:: Brief ::
Look through the material below. Return exactly the lines from the one with "14. Parameters. d_row" through the one with "16. Weighing: the", both included.
====== The records
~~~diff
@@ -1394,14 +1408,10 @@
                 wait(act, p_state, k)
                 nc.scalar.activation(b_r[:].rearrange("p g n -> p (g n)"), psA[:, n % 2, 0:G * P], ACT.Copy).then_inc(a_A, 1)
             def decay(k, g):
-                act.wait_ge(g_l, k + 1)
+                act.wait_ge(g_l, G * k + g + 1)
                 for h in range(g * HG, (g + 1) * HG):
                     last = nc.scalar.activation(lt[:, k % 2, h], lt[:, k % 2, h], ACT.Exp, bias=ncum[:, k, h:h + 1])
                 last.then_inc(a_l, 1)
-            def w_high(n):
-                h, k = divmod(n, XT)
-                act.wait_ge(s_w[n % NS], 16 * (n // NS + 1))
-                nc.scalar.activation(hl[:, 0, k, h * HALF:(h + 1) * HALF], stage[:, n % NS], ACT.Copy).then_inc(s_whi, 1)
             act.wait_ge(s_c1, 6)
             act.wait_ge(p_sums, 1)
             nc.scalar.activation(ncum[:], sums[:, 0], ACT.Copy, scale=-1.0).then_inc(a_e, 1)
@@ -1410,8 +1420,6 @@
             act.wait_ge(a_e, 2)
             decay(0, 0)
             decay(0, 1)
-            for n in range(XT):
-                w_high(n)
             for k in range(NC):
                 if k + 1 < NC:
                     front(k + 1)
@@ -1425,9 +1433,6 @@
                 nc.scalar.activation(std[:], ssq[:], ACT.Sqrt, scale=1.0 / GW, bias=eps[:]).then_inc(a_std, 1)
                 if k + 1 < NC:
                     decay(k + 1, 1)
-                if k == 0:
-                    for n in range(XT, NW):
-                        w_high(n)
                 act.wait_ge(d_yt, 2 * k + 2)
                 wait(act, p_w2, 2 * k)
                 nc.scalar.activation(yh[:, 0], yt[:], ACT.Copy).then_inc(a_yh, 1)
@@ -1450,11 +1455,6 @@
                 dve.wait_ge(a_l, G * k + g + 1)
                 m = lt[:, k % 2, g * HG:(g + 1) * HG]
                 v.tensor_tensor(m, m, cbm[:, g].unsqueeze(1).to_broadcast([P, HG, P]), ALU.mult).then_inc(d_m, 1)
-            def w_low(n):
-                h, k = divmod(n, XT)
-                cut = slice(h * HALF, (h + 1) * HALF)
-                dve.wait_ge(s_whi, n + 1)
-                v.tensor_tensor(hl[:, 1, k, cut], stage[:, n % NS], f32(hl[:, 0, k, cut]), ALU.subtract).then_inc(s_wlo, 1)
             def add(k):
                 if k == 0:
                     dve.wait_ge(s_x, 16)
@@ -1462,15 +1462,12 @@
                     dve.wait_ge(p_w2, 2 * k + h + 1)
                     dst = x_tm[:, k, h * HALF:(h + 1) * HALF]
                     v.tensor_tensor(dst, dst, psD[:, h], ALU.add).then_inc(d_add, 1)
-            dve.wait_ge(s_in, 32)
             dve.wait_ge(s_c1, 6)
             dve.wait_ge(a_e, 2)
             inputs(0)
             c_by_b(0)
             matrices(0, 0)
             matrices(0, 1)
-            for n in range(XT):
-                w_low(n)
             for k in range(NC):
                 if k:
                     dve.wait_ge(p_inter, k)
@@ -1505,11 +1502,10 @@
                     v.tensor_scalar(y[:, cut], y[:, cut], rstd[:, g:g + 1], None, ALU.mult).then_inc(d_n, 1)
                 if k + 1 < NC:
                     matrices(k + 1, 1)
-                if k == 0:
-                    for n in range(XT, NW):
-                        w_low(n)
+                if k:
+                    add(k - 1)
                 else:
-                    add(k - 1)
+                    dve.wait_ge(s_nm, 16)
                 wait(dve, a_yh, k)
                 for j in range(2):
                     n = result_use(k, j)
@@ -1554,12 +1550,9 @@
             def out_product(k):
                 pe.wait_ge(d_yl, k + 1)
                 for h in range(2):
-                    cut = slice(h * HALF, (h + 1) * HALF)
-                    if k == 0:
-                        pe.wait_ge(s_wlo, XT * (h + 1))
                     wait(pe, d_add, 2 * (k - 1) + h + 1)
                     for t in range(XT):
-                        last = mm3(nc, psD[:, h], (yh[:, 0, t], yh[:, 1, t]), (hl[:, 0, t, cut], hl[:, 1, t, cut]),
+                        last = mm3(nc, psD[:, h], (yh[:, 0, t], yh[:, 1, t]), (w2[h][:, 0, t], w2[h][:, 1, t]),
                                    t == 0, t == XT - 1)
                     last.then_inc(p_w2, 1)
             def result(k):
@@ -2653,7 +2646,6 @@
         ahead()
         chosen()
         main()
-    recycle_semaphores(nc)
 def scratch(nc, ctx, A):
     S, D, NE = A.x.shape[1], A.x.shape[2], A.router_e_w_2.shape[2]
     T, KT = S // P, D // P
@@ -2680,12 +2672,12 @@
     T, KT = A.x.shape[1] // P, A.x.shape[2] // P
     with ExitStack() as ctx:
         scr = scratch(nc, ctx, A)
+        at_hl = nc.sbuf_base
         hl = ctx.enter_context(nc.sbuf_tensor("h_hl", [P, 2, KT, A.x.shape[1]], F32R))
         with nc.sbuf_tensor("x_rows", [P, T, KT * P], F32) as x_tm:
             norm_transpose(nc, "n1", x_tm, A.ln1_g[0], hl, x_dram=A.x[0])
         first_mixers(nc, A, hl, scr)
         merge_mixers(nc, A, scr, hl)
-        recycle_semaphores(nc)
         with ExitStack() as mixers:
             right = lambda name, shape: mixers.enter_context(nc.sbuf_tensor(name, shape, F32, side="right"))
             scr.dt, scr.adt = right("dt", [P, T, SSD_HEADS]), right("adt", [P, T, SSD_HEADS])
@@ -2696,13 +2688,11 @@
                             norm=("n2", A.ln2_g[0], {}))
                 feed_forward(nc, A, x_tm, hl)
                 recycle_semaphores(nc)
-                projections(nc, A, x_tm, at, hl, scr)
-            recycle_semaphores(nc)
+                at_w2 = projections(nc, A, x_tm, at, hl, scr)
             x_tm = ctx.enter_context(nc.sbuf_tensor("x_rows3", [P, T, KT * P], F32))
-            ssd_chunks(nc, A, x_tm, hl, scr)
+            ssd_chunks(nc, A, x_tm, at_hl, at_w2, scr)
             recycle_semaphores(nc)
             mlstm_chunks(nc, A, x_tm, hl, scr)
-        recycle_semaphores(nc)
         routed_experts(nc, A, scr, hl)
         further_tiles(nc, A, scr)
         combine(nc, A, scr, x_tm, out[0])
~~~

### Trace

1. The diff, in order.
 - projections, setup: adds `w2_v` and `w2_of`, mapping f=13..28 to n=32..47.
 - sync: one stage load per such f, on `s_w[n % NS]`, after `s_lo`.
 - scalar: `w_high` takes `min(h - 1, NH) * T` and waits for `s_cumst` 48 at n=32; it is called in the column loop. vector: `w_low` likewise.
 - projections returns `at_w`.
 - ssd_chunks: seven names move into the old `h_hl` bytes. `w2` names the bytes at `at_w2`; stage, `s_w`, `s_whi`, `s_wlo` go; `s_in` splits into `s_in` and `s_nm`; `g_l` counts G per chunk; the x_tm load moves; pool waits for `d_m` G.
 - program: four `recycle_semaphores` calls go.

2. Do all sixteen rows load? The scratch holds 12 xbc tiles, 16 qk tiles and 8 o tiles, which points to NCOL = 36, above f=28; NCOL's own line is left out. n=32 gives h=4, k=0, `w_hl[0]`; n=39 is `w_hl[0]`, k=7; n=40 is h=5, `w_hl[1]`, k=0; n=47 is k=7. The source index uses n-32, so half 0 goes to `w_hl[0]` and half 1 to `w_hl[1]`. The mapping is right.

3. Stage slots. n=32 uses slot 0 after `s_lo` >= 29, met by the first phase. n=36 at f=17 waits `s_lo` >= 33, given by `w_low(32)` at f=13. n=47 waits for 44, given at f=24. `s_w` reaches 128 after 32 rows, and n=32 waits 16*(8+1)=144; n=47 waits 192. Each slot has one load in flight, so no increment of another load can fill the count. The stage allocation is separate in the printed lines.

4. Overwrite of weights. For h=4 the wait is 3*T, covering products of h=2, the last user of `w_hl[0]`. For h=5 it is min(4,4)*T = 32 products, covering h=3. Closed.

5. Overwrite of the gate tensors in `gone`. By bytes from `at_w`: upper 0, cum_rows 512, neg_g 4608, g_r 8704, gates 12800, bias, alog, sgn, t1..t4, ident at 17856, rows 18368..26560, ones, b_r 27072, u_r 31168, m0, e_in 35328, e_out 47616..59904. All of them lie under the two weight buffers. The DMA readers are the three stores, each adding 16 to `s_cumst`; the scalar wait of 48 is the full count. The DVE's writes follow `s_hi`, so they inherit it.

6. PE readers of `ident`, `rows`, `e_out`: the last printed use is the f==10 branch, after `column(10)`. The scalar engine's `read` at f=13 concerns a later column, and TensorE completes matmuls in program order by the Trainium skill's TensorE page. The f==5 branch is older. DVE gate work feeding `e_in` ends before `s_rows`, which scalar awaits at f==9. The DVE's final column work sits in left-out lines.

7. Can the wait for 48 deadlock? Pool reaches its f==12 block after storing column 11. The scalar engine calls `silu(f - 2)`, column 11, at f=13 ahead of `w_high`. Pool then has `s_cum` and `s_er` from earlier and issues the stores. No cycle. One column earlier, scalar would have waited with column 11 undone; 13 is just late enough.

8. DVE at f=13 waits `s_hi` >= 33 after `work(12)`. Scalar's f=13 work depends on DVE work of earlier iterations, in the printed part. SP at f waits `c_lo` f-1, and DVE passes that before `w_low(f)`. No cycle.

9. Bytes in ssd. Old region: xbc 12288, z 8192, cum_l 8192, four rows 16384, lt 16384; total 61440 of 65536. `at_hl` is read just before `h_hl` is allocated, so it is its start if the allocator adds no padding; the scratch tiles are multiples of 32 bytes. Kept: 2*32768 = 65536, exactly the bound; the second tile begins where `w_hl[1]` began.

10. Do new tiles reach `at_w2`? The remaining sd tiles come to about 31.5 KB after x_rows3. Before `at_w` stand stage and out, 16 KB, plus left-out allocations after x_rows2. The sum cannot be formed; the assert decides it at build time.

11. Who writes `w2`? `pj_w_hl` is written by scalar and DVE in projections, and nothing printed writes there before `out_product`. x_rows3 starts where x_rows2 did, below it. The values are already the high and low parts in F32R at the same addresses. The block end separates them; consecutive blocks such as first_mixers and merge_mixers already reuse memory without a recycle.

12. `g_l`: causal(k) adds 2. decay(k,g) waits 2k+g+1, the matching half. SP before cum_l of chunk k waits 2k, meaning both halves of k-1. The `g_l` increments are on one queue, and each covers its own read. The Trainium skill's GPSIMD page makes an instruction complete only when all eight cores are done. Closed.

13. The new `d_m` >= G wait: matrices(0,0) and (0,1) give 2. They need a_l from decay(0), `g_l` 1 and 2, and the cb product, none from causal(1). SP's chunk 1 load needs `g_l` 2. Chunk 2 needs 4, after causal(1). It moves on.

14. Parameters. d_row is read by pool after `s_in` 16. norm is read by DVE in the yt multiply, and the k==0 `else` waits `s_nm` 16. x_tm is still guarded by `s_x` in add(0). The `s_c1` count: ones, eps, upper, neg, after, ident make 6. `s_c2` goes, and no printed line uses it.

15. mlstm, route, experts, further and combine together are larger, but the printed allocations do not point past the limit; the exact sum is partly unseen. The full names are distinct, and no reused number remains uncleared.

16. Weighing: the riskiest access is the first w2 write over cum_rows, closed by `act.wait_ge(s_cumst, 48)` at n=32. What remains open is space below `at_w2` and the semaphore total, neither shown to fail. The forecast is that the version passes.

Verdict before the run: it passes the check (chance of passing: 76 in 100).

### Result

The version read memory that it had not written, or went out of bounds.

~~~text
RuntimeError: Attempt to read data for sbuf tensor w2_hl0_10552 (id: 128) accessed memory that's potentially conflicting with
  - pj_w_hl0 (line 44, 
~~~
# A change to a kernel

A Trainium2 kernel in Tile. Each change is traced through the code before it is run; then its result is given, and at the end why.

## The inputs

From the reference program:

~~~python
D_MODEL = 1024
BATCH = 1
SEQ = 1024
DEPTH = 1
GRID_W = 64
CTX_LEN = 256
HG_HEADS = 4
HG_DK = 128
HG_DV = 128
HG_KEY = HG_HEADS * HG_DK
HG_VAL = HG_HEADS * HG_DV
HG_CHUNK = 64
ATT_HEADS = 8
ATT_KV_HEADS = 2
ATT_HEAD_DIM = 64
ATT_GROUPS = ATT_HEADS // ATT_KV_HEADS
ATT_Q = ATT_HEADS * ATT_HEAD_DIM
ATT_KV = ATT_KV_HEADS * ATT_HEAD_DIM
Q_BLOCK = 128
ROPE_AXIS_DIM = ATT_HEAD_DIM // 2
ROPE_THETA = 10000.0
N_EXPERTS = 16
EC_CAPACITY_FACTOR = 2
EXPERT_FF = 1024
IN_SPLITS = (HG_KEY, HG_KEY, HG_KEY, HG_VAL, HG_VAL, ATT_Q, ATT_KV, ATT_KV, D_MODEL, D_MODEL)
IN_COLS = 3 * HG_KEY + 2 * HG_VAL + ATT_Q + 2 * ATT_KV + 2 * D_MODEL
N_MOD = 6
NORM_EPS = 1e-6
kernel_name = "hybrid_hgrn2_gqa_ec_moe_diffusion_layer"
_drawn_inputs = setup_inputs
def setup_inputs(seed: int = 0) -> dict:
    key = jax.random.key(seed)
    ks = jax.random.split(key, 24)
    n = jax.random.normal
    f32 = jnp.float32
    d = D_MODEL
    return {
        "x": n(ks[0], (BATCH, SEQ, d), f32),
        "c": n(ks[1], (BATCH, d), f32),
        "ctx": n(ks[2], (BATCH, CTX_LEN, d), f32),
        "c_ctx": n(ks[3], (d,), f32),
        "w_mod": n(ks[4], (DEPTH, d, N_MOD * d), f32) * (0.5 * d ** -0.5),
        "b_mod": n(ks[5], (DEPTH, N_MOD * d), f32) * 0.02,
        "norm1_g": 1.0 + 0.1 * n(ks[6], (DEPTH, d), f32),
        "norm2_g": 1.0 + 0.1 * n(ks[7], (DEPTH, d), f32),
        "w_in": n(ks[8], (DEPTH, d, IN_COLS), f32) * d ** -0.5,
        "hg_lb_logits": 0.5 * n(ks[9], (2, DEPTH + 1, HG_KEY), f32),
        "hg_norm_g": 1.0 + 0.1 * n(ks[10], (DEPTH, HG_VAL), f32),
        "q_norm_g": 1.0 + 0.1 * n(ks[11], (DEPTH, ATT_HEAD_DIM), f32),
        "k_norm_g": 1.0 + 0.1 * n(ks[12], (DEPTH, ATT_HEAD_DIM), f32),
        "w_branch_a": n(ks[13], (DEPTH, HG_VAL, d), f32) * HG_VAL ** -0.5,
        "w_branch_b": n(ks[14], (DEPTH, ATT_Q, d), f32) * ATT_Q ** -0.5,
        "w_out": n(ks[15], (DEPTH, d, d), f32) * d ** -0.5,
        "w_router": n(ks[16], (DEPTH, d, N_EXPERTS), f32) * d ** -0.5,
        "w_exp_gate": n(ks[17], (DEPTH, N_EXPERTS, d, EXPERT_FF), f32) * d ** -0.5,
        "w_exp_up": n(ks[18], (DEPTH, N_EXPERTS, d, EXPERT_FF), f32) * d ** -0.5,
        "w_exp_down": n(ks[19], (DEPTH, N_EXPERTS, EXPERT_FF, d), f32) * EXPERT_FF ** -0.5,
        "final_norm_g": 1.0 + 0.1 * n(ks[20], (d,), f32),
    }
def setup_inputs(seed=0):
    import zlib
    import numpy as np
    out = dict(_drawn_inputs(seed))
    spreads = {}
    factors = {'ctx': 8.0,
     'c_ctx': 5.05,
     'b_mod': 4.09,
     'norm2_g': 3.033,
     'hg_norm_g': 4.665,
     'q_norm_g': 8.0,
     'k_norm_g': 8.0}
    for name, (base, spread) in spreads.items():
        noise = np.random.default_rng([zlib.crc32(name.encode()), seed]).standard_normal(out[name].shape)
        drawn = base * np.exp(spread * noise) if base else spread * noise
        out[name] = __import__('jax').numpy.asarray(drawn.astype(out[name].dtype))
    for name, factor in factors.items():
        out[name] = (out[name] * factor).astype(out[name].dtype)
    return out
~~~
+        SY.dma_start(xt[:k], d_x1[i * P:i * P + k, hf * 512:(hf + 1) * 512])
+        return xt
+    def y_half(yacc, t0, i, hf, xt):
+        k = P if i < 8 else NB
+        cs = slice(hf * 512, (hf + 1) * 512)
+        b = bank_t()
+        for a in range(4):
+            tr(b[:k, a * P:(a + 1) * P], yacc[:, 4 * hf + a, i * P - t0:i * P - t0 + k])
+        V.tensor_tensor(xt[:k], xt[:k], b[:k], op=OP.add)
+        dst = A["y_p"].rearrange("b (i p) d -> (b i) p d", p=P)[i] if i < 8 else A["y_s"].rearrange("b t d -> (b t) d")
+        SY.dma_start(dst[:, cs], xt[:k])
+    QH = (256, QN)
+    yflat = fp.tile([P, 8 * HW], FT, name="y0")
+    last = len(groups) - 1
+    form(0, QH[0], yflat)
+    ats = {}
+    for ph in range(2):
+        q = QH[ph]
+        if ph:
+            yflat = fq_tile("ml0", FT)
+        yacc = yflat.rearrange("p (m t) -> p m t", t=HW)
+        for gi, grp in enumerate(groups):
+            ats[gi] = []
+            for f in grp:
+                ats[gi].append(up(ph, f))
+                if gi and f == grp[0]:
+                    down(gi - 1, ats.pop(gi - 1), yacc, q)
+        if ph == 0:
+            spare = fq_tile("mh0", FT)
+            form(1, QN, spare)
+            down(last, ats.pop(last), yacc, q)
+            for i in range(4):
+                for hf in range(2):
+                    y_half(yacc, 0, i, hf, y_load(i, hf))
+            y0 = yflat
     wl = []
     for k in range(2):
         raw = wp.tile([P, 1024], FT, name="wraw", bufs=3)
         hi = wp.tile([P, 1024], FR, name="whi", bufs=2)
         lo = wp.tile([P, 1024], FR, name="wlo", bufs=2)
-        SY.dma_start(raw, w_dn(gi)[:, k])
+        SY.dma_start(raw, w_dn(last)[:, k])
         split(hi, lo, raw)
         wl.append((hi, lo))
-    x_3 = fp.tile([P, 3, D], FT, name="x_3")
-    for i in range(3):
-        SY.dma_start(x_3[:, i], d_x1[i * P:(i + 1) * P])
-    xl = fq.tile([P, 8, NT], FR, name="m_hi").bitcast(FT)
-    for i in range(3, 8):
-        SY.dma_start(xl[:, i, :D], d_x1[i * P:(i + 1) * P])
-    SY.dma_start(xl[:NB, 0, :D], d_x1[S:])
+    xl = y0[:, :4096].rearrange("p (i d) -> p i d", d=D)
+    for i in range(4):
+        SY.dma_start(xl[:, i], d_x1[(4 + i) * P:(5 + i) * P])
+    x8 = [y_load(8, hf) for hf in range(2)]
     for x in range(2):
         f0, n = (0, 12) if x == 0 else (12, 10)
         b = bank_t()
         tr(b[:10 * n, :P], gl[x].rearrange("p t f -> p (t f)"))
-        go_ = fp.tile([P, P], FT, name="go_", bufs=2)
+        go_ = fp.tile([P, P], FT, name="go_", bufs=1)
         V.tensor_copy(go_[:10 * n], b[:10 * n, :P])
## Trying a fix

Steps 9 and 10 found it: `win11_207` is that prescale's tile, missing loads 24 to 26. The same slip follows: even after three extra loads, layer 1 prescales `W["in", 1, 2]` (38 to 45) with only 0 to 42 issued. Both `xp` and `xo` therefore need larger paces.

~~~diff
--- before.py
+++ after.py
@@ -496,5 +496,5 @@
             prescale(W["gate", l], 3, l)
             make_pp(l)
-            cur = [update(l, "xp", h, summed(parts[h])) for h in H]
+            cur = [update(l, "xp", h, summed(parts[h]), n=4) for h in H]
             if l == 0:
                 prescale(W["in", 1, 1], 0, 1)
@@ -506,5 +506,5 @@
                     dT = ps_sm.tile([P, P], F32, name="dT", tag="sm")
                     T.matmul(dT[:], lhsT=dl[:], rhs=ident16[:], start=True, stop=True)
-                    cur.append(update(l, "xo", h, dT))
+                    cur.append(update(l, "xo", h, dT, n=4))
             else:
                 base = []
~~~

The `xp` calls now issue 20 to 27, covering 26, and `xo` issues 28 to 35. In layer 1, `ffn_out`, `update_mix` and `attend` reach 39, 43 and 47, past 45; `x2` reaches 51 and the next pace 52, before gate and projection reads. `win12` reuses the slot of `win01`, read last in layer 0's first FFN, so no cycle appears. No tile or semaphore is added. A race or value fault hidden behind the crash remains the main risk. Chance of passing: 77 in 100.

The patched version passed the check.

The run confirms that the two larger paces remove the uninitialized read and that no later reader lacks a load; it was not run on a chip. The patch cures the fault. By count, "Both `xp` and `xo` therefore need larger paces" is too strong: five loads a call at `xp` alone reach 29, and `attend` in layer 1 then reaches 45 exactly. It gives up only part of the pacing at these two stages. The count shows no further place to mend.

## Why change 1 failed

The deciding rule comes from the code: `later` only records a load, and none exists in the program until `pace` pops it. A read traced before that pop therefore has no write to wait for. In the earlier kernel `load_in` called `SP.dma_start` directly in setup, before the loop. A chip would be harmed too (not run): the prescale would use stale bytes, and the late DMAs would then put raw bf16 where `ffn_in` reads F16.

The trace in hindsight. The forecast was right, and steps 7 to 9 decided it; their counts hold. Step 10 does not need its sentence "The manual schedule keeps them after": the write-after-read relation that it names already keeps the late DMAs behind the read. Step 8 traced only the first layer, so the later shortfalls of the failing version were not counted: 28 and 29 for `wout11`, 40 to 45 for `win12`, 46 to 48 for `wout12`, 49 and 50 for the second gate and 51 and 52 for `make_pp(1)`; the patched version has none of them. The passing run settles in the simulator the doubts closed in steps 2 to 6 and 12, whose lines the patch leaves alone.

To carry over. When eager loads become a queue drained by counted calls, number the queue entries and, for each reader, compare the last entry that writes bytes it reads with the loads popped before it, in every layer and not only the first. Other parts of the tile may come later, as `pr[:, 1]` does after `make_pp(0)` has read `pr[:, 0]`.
============
:: Written solution ::
14. Parameters. d_row is read by pool after `s_in` 16. norm is read by DVE in the yt multiply, and the k==0 `else` waits `s_nm` 16. x_tm is still guarded by `s_x` in add(0). The `s_c1` count: ones, eps, upper, neg, after, ident make 6. `s_c2` goes, and no printed line uses it.

15. mlstm, route, experts, further and combine together are larger, but the printed allocations do not point past the limit; the exact sum is partly unseen. The full names are distinct, and no reused number remains uncleared.

16. Weighing: the riskiest access is the first w2 write over cum_rows, closed by `act.wait_ge(s_cumst, 48)` at n=32. What remains open is space below `at_w2` and the semaphore total, neither shown to fail. The forecast is that the version passes.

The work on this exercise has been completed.